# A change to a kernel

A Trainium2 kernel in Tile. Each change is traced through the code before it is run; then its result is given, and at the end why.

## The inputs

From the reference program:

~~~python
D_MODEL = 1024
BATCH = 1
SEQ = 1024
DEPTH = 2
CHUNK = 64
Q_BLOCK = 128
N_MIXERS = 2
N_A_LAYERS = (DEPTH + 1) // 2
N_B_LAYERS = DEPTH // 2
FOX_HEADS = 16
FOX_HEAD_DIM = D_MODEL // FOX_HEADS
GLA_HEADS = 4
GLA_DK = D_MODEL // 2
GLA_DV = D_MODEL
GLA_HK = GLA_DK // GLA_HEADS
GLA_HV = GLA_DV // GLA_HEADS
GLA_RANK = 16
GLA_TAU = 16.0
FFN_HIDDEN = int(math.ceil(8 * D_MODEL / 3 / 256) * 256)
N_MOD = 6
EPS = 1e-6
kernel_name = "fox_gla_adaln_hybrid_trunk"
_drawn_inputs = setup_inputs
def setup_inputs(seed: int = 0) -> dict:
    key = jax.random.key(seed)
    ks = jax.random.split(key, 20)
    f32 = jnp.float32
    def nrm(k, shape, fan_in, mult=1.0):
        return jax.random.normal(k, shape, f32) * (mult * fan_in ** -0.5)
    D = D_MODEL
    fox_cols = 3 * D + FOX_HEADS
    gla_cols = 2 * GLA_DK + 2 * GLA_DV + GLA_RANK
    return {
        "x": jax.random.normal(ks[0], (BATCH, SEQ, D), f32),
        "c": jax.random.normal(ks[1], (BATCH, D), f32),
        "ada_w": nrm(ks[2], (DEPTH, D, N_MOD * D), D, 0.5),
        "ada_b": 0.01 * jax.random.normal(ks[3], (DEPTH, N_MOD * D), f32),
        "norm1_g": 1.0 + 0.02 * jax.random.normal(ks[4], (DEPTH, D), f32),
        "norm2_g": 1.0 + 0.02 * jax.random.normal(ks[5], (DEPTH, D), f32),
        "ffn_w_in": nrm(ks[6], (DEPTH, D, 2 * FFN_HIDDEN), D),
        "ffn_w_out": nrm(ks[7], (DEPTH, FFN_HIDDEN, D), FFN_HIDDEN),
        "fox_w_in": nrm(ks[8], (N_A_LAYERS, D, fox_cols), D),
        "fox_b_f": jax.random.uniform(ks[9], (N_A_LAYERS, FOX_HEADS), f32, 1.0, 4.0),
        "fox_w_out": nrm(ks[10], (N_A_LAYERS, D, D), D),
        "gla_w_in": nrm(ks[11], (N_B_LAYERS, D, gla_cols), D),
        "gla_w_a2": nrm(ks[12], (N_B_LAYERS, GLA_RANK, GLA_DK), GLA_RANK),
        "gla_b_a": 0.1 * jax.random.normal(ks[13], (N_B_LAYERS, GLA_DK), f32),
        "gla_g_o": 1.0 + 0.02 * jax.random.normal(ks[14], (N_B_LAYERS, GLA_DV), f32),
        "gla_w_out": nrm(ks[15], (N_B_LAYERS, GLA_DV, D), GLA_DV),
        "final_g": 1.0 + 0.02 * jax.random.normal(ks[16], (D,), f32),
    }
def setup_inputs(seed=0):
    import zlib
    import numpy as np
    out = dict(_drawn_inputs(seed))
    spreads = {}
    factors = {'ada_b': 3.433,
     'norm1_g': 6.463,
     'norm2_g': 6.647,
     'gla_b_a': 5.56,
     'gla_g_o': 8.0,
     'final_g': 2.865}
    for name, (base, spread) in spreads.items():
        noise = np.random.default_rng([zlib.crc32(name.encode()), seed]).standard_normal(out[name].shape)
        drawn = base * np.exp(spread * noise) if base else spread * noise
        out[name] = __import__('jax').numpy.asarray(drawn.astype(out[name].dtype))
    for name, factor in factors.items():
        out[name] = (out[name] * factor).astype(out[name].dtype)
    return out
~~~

####################

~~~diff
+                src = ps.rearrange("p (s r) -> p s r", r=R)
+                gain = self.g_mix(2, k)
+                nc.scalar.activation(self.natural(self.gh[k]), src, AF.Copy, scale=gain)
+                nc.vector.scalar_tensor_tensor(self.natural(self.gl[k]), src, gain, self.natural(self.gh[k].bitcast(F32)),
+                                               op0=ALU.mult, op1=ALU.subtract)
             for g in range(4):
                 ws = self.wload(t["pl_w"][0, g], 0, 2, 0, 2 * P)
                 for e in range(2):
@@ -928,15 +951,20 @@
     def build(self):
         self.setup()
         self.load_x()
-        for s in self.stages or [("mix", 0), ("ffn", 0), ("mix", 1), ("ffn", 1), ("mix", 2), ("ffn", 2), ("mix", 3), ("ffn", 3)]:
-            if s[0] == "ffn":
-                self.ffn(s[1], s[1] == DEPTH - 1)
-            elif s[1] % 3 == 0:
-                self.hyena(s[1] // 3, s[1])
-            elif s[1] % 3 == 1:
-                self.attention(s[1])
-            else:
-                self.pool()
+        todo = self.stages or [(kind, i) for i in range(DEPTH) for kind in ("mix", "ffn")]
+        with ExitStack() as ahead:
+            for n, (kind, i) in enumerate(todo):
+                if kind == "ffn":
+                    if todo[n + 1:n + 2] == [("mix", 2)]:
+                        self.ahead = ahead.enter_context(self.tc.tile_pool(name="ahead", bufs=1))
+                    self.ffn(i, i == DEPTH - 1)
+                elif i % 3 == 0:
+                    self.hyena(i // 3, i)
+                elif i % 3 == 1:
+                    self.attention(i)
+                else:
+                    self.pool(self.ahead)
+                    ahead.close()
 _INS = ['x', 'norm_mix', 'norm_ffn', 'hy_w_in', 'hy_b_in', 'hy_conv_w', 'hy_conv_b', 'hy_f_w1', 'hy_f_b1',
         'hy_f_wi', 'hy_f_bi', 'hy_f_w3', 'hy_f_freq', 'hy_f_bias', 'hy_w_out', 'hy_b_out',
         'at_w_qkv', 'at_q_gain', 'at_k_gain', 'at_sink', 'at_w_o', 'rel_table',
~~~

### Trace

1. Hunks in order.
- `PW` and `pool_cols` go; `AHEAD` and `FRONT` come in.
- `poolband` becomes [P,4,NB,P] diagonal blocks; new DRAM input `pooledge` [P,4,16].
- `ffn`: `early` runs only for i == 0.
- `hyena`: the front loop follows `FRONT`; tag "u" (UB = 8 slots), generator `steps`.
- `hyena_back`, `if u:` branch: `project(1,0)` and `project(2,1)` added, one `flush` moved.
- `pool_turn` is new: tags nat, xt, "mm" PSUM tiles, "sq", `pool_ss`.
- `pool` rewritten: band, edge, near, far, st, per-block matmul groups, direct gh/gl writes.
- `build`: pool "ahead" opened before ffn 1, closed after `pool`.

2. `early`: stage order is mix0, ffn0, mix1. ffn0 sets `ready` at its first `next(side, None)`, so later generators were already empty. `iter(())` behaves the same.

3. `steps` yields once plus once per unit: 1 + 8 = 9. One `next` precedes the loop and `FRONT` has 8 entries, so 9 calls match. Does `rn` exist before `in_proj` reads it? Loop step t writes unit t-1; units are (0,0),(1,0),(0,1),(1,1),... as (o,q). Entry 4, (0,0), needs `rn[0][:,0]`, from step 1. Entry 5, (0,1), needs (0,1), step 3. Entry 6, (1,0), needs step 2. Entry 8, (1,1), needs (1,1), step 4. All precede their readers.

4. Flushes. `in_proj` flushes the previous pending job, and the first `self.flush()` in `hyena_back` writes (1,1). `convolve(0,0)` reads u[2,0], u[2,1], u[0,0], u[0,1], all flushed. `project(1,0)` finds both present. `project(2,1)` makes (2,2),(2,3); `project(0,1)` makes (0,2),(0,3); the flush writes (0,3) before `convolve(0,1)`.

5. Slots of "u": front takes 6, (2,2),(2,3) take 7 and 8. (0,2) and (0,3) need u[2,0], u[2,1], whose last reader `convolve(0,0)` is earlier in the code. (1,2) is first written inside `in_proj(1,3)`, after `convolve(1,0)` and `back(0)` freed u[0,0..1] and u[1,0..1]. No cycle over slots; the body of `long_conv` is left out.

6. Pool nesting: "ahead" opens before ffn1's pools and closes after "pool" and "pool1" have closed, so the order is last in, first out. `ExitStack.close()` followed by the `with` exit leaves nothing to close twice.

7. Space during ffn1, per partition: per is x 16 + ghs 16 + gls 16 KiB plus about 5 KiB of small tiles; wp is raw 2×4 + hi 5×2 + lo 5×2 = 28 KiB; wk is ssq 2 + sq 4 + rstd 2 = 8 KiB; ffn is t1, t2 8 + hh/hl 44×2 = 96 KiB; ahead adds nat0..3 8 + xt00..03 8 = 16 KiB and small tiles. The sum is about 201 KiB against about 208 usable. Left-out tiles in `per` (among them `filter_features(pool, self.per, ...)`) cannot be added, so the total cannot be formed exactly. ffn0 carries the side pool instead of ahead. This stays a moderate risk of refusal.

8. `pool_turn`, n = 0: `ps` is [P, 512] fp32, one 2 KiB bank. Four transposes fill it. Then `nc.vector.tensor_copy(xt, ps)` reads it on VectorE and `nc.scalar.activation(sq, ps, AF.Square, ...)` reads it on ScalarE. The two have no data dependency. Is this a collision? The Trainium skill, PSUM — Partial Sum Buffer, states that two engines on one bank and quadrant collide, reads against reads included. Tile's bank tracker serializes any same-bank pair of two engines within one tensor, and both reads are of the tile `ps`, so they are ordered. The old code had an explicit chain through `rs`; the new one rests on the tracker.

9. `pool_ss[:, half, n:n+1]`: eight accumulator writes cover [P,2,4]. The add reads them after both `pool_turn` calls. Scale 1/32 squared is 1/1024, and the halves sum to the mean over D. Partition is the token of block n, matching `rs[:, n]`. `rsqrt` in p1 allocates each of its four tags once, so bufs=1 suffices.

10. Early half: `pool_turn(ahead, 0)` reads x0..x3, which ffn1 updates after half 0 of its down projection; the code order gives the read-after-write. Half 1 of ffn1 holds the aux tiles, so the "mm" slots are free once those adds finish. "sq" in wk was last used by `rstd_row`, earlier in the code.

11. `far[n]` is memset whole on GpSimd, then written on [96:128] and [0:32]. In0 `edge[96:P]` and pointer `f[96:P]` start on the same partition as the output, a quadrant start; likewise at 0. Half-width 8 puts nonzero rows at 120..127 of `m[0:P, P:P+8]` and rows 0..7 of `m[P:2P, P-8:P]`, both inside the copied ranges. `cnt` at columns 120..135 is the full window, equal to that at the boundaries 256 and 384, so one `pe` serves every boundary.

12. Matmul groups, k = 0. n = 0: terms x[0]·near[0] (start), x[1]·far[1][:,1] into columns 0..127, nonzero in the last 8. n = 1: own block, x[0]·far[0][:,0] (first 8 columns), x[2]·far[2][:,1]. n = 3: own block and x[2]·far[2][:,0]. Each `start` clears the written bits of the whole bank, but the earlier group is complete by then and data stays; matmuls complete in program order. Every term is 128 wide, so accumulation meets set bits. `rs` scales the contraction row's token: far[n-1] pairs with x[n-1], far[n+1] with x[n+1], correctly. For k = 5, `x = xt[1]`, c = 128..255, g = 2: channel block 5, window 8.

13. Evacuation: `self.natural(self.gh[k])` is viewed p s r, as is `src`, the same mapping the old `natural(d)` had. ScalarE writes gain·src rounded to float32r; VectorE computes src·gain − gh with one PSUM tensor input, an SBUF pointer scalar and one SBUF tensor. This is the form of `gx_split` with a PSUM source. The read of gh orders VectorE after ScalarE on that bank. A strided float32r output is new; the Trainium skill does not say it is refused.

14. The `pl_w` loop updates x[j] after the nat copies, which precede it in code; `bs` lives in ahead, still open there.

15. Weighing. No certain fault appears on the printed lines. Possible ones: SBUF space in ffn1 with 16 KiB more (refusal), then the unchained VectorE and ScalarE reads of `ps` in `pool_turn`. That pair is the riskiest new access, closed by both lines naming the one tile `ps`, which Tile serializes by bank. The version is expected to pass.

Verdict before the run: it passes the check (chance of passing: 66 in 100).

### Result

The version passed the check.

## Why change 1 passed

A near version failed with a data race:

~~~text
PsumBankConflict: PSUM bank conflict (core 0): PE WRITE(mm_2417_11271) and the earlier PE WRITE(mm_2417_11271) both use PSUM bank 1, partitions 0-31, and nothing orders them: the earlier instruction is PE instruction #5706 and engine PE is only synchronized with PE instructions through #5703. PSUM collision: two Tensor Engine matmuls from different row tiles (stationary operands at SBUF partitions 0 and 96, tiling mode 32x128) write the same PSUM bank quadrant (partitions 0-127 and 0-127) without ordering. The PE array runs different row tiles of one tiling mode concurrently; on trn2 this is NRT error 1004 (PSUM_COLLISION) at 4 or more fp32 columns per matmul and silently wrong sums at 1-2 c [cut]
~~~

####################

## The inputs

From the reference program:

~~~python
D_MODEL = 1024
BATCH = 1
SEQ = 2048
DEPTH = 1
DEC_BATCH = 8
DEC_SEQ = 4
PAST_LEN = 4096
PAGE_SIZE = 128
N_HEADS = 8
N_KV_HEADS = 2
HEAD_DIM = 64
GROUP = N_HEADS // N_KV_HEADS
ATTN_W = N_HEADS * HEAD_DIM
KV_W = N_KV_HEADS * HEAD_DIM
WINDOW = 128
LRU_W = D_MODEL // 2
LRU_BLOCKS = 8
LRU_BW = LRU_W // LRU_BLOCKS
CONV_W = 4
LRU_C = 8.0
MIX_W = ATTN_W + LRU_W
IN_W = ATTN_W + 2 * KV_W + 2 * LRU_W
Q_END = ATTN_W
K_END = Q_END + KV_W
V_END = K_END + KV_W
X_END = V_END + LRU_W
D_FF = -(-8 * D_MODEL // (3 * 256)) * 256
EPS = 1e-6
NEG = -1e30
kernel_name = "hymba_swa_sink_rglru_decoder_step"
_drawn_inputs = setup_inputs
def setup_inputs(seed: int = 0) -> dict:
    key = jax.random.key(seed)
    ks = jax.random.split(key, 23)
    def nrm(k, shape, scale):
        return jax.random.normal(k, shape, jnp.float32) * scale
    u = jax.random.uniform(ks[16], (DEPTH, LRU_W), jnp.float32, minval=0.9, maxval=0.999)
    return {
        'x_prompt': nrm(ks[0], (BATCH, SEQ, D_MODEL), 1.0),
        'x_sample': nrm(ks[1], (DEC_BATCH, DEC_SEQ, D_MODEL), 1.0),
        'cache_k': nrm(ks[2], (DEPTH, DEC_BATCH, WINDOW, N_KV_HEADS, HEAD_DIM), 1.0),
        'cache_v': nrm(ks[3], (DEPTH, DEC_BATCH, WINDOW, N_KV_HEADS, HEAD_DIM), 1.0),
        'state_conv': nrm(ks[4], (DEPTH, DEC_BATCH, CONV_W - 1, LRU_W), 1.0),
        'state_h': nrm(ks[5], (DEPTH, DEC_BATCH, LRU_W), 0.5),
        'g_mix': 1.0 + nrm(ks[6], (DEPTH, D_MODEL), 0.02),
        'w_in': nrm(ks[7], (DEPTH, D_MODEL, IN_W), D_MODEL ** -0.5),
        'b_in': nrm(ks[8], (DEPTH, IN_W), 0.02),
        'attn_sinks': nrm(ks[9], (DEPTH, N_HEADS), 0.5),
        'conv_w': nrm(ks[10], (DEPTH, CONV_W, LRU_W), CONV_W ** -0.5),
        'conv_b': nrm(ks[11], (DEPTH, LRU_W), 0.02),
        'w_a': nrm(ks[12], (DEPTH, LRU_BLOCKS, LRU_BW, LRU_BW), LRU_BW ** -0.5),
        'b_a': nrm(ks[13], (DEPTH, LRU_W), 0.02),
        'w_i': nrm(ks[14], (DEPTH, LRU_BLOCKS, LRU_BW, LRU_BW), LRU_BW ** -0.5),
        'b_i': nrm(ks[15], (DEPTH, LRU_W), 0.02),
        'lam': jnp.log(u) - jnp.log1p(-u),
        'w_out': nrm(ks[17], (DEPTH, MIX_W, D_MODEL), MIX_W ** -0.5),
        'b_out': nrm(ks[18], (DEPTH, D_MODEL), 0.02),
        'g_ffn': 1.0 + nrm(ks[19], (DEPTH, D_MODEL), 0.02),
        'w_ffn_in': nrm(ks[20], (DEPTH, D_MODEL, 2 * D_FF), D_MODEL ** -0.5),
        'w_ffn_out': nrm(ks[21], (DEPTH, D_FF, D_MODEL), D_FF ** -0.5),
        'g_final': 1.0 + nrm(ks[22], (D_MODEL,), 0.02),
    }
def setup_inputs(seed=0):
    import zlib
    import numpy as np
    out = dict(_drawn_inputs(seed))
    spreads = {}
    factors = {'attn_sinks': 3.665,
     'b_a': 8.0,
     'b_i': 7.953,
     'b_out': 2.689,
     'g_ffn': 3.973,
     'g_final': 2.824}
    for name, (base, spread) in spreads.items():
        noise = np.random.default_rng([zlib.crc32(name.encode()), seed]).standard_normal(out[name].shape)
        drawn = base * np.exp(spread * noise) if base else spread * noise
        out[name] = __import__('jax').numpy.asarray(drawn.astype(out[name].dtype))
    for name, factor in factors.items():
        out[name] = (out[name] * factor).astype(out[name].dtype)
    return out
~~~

####################

• [WHAT THE EXERCISE ASKS] Isolate the lines above that contain the word "adds" and copy them.

• [SOLUTION TO THE PROBLEM]
7. Space during ffn1, per partition: per is x 16 + ghs 16 + gls 16 KiB plus about 5 KiB of small tiles; wp is raw 2×4 + hi 5×2 + lo 5×2 = 28 KiB; wk is ssq 2 + sq 4 + rstd 2 = 8 KiB; ffn is t1, t2 8 + hh/hl 44×2 = 96 KiB; ahead adds nat0..3 8 + xt00..03 8 = 16 KiB and small tiles. The sum is about 201 KiB against about 208 usable. Left-out tiles in `per` (among them `filter_features(pool, self.per, ...)`) cannot be added, so the total cannot be formed exactly. ffn0 carries the side pool instead of ahead. This stays a moderate risk of refusal.
10. Early half: `pool_turn(ahead, 0)` reads x0..x3, which ffn1 updates after half 0 of its down projection; the code order gives the read-after-write. Half 1 of ffn1 holds the aux tiles, so the "mm" slots are free once those adds finish. "sq" in wk was last used by `rstd_row`, earlier in the code.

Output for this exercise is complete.